**Aim of the task:**
In the material below, find the line containing "and token blocks." and the line containing "Rate is 48/44.", then reproduce exactly both of them and every line between, and nothing else.
--- START ---
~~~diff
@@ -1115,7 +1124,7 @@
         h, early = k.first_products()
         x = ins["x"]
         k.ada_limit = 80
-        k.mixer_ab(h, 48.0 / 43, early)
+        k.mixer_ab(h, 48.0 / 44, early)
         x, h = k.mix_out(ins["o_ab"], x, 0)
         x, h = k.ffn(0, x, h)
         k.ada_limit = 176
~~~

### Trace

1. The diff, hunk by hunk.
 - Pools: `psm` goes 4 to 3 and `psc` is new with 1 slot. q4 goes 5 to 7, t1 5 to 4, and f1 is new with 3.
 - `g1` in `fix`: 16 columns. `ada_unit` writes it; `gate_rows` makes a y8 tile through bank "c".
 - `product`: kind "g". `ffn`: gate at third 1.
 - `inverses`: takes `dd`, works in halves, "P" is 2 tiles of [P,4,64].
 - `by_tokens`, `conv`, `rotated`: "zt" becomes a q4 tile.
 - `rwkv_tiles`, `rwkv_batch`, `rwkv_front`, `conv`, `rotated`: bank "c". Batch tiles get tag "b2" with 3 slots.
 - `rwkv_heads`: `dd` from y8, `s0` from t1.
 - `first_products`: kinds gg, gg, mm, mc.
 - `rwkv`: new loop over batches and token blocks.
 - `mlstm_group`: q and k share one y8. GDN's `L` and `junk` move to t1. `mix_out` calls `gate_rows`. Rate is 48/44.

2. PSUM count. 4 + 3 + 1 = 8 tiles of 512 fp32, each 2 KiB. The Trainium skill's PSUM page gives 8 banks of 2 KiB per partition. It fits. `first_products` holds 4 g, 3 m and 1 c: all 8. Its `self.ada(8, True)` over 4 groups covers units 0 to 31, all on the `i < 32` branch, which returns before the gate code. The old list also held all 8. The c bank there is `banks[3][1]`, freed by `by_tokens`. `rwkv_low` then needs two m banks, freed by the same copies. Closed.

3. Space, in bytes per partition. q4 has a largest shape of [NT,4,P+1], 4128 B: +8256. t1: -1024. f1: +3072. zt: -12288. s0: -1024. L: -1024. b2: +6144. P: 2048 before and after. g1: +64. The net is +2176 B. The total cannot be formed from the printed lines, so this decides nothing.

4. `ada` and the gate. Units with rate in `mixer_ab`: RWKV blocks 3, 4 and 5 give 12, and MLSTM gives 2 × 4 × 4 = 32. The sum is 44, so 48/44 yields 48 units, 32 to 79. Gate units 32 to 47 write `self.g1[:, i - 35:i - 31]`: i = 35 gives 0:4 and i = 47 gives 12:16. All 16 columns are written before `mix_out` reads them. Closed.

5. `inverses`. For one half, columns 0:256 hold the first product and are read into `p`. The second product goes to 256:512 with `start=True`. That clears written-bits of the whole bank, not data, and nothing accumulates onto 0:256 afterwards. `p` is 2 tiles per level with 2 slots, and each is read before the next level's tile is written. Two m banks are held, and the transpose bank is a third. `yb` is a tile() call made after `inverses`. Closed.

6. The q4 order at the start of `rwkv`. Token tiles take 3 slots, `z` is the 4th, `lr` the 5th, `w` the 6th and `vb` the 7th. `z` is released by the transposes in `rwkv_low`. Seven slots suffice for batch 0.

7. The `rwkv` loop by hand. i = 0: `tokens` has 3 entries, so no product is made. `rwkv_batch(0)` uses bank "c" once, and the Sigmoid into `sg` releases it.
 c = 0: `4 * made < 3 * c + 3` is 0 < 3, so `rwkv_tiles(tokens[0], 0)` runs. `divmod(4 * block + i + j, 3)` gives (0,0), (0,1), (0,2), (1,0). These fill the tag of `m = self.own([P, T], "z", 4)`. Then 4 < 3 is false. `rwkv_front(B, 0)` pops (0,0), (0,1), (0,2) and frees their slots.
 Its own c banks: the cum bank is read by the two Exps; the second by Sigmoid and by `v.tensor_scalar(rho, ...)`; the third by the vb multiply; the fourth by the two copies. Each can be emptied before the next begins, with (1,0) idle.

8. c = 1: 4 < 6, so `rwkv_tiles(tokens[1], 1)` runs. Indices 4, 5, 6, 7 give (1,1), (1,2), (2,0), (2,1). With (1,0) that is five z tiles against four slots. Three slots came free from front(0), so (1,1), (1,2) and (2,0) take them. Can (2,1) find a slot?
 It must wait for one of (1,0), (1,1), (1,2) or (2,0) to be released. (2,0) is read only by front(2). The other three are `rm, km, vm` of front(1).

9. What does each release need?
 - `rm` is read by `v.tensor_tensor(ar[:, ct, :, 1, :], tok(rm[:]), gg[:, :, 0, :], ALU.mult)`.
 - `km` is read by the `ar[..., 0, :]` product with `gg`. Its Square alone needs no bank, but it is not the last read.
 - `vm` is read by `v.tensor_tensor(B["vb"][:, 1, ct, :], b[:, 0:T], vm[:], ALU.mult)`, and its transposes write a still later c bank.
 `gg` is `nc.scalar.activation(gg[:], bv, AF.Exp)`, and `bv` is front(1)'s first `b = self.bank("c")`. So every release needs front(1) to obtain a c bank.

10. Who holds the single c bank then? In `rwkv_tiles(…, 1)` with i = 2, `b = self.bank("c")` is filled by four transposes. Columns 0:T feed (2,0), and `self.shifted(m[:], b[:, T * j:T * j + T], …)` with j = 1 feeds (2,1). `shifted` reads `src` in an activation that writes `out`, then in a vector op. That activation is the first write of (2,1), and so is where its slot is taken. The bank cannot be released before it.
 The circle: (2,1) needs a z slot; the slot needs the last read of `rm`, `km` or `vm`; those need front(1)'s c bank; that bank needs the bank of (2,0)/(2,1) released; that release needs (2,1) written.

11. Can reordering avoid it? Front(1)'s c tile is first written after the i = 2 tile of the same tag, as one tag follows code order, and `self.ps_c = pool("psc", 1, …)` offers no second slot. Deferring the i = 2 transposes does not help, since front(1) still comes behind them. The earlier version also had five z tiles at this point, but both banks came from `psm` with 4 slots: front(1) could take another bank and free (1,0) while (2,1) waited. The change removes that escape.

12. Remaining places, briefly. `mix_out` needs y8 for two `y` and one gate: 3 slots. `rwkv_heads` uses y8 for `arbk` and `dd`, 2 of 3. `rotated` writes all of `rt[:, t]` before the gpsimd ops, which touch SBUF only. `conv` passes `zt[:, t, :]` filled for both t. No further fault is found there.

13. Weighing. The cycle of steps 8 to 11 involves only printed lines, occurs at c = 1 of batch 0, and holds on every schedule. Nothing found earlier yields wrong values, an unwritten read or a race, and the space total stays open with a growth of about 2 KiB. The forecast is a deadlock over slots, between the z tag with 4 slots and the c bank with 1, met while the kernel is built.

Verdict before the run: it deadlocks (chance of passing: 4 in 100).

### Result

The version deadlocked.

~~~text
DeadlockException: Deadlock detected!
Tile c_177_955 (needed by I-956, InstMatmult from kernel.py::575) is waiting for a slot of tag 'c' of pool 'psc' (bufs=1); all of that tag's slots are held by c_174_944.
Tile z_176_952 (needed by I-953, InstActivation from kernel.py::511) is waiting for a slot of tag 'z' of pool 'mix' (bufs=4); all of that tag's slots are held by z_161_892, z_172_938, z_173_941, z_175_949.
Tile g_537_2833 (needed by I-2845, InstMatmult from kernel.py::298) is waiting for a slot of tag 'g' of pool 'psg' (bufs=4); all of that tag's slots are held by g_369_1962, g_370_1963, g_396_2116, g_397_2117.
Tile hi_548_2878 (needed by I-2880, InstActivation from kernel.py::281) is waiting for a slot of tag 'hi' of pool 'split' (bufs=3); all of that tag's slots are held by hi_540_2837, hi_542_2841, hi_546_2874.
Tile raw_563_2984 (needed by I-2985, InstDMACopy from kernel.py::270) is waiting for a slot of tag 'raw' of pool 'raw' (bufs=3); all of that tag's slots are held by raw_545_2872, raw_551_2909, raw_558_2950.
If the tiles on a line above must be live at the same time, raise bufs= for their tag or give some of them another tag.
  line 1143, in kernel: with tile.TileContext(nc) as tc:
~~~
--- END ---
**Exercise solution:**
 - `rwkv`: new loop over batches and token blocks.
 - `mlstm_group`: q and k share one y8. GDN's `L` and `junk` move to t1. `mix_out` calls `gate_rows`. Rate is 48/44.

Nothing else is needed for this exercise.